# [Data extracted from a collection]
^^^^^^^^^^^^^^^^
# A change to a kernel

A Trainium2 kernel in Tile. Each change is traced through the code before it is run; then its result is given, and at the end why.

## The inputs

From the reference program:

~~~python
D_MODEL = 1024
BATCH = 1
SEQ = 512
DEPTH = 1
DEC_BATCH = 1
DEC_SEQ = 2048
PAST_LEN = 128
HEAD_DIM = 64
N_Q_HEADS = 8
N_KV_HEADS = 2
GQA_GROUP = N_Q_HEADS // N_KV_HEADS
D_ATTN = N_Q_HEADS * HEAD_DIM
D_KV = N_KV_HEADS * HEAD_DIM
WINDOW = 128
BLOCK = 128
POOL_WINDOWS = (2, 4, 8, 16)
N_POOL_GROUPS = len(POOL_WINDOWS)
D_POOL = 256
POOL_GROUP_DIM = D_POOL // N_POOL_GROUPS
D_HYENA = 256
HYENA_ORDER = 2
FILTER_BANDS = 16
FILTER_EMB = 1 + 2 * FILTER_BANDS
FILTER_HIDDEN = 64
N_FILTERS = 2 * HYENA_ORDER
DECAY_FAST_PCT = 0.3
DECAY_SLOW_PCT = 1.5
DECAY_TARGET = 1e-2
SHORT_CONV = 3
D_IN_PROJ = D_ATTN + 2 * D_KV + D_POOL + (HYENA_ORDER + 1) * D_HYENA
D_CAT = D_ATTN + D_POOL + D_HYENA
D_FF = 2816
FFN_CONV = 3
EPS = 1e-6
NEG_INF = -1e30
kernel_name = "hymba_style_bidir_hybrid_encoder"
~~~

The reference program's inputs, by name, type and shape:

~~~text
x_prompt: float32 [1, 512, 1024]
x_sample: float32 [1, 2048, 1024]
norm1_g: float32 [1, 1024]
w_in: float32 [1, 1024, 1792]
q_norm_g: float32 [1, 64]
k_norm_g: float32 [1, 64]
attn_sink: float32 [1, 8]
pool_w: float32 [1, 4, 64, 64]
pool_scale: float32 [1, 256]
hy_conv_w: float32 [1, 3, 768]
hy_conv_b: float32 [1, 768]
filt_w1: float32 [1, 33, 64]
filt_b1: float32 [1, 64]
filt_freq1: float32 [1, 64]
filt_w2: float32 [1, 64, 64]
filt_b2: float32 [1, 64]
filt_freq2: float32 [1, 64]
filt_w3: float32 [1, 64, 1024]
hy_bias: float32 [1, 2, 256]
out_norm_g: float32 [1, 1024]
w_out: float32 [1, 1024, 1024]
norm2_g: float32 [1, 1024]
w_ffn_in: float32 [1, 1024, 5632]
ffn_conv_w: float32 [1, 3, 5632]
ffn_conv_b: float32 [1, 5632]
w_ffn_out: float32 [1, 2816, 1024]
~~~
^^^^^^^^^^^^^^^^
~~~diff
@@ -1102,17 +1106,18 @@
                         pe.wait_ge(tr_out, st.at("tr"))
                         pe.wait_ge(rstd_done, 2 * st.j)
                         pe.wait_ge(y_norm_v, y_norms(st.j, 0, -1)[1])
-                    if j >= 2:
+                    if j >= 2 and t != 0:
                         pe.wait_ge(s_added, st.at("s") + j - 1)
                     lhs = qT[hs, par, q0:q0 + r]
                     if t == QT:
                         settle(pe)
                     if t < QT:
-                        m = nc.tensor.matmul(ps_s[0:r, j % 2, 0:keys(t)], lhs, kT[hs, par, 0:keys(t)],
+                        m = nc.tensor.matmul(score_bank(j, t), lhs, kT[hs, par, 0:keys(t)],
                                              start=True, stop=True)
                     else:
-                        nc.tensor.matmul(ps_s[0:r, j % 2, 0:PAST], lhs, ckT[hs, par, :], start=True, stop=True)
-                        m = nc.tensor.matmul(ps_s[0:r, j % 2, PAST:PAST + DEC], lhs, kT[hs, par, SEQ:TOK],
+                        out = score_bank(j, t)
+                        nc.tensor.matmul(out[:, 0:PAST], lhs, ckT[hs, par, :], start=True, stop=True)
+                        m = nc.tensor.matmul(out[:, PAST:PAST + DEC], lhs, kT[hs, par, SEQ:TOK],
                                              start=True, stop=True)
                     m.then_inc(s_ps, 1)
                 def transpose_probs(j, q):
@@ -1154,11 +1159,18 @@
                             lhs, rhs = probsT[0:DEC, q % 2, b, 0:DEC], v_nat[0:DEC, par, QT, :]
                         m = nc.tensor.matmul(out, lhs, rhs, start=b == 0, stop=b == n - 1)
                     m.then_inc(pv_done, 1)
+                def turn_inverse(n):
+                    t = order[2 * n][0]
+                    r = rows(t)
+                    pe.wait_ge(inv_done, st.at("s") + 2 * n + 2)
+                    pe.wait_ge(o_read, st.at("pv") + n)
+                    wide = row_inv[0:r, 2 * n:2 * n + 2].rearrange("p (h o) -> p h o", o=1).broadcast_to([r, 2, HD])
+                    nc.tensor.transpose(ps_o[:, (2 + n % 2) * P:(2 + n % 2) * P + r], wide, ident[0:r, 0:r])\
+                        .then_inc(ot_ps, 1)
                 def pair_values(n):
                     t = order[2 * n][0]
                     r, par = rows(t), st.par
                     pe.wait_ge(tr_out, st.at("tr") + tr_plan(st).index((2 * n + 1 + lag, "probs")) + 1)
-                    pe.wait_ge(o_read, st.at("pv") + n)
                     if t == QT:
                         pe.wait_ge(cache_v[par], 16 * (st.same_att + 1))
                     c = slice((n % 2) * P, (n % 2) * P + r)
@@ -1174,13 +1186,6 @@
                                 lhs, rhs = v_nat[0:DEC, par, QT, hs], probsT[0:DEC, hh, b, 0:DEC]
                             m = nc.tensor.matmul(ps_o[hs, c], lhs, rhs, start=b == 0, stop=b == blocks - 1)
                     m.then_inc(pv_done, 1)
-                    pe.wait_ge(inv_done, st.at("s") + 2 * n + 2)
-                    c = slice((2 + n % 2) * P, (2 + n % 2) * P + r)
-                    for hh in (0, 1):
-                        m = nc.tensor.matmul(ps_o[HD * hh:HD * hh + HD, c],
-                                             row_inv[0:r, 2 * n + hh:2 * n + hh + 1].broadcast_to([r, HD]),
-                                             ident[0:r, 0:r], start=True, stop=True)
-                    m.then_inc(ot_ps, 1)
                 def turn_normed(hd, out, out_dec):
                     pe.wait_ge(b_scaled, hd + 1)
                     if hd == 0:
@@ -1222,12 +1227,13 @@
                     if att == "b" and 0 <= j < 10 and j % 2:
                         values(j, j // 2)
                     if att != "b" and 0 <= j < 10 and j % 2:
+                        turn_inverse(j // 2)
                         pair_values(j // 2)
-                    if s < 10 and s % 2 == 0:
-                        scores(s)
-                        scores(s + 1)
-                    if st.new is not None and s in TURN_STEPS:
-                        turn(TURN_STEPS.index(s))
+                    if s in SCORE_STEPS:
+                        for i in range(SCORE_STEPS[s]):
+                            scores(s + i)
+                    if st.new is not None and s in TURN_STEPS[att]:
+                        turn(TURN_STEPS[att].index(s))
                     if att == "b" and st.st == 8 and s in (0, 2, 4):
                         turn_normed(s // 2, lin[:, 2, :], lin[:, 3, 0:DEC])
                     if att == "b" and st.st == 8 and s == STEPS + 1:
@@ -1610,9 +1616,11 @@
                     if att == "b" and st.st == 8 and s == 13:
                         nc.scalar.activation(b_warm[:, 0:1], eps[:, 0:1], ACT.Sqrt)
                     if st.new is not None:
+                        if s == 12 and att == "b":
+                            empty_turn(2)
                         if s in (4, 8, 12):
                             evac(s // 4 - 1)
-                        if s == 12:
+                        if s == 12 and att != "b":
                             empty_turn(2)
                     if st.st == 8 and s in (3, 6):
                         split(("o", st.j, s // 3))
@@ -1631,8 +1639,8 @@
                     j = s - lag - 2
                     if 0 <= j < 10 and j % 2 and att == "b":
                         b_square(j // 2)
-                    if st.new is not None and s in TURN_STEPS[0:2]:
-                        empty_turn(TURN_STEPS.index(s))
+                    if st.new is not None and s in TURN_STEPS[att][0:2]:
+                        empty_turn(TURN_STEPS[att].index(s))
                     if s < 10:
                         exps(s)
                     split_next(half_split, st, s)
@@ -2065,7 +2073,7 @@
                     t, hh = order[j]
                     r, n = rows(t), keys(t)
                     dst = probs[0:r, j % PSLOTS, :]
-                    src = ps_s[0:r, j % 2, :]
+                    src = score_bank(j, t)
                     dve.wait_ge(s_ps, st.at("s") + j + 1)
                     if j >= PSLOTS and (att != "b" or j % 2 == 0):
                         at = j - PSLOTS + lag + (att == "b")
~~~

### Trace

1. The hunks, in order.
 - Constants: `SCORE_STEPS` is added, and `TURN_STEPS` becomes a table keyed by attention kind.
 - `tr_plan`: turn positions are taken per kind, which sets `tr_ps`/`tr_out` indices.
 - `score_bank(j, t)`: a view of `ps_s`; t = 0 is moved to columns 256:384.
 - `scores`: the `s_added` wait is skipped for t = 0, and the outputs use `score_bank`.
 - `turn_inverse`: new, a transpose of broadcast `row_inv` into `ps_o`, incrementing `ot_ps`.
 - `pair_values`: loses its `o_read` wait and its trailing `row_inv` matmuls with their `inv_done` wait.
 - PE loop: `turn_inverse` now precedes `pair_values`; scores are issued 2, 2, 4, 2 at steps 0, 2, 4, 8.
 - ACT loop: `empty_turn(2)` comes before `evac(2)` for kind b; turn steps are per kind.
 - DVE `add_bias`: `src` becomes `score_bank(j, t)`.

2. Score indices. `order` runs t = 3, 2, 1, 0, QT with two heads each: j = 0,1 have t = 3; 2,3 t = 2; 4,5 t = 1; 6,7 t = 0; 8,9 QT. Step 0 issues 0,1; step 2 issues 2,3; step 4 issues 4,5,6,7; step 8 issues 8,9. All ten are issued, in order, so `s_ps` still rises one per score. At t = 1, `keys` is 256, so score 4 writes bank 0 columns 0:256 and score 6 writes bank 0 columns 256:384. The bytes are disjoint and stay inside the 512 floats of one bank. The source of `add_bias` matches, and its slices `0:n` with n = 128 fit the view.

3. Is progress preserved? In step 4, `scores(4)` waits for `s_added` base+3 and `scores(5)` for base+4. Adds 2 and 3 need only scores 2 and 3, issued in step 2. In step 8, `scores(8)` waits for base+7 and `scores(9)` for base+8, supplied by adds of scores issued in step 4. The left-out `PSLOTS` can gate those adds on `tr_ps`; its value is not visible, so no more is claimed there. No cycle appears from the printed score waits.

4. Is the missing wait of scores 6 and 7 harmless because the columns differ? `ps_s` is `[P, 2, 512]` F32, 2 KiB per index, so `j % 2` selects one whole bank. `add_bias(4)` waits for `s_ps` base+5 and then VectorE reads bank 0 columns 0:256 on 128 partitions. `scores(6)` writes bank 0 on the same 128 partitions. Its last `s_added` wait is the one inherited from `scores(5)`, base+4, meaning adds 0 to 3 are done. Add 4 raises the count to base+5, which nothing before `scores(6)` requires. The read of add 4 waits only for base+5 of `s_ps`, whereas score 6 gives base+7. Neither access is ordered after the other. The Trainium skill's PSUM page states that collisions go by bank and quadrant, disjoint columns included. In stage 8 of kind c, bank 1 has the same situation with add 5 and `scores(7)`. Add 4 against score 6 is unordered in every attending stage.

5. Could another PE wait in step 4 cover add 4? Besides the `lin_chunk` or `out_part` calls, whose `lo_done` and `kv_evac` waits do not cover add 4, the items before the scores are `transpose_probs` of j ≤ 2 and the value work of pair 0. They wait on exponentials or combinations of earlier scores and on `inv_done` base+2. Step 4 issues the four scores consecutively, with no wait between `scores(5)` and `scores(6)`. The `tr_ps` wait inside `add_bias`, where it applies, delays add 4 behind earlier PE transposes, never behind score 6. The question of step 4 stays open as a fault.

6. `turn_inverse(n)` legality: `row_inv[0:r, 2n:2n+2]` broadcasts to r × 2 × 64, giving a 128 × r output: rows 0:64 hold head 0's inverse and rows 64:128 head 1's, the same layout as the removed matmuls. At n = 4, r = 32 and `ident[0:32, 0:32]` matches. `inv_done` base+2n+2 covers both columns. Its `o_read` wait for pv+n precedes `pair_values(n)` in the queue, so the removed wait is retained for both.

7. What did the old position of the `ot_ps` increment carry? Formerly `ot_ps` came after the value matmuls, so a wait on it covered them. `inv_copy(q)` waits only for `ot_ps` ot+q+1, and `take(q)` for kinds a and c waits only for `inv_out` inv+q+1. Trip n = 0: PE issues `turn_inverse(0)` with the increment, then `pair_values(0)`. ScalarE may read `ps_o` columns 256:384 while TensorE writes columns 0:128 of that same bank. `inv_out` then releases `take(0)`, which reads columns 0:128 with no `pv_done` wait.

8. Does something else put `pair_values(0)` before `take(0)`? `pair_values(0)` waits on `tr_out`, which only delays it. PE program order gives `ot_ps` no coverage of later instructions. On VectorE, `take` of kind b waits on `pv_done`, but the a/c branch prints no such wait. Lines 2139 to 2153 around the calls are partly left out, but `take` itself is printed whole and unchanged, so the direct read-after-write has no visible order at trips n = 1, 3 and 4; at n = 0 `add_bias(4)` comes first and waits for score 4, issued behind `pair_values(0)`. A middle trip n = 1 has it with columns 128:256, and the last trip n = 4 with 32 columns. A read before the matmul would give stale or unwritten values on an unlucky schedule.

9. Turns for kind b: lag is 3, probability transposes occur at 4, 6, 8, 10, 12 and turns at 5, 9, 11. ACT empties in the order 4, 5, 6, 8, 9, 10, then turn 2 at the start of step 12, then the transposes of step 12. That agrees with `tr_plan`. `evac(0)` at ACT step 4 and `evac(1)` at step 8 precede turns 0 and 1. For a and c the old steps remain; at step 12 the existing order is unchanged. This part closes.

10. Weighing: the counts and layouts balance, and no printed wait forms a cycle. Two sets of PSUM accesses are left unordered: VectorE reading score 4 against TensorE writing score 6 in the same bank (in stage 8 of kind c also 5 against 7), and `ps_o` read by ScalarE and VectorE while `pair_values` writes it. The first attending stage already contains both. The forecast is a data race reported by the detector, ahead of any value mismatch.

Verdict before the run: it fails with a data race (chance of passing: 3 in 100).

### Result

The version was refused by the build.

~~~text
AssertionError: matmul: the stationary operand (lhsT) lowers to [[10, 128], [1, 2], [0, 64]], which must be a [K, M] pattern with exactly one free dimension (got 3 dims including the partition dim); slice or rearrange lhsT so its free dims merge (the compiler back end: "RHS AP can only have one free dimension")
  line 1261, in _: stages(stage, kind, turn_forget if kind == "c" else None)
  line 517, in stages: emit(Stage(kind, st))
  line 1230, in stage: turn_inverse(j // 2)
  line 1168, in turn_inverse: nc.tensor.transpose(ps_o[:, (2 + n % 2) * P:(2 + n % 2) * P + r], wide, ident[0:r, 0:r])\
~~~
^^^^^^^^^^^^^^^^
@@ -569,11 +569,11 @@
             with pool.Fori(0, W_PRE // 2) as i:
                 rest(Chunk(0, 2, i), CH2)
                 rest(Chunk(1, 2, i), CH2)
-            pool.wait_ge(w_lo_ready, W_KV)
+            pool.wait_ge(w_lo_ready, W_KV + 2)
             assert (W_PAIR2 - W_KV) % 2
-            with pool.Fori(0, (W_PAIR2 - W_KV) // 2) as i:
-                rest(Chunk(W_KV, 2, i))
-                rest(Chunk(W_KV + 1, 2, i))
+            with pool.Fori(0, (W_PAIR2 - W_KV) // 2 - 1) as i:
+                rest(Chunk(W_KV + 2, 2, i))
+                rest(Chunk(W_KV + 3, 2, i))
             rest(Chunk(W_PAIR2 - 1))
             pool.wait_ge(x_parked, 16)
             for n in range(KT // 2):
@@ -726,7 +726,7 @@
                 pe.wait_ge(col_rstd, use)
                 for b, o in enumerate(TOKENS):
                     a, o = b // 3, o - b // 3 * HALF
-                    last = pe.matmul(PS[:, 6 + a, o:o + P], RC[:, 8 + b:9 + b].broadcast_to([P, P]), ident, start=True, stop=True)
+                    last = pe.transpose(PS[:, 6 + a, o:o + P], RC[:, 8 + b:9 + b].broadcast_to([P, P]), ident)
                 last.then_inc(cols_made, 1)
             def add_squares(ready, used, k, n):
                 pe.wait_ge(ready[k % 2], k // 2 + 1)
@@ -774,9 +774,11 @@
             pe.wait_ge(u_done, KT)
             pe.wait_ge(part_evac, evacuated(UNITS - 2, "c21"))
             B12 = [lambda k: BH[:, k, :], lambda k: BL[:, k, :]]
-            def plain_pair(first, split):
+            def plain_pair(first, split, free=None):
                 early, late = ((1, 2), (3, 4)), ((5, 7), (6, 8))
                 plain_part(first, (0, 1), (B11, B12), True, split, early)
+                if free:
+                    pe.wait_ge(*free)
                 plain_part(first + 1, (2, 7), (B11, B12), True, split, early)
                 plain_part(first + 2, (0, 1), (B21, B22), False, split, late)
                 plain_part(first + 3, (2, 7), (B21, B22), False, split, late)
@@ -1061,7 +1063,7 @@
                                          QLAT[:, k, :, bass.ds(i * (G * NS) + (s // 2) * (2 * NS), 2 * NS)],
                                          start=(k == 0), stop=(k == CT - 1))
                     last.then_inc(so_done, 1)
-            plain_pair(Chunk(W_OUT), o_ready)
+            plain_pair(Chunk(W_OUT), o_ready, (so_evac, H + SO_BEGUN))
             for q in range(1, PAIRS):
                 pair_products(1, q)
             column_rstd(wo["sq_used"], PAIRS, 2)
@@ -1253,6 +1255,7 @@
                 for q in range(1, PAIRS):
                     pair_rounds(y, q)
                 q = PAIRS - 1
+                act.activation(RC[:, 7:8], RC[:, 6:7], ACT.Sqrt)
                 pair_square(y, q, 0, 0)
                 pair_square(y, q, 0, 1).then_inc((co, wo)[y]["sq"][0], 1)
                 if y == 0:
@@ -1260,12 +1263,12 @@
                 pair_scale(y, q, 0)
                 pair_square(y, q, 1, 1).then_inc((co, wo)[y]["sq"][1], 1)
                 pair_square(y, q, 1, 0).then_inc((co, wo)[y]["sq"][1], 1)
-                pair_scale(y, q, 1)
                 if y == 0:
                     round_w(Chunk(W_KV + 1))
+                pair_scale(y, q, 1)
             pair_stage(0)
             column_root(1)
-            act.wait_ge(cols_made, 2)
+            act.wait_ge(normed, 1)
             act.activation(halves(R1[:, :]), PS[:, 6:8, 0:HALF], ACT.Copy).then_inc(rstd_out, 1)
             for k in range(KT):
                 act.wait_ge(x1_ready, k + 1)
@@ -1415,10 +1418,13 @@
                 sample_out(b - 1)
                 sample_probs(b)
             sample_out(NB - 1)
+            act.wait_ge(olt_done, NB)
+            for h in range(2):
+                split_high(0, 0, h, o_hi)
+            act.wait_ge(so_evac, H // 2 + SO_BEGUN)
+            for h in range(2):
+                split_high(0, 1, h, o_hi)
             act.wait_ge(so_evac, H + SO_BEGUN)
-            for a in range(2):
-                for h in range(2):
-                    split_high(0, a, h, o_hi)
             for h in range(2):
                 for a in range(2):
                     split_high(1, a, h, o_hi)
^^^^^^^^^^^^^^^^
# [Task to carry out]
Lines that include the word "loop" are to be extracted from the data above.

# [Answer to the problem]
 - PE loop: `turn_inverse` now precedes `pair_values`; scores are issued 2, 2, 4, 2 at steps 0, 2, 4, 8.
 - ACT loop: `empty_turn(2)` comes before `evac(2)` for kind b; turn steps are per kind.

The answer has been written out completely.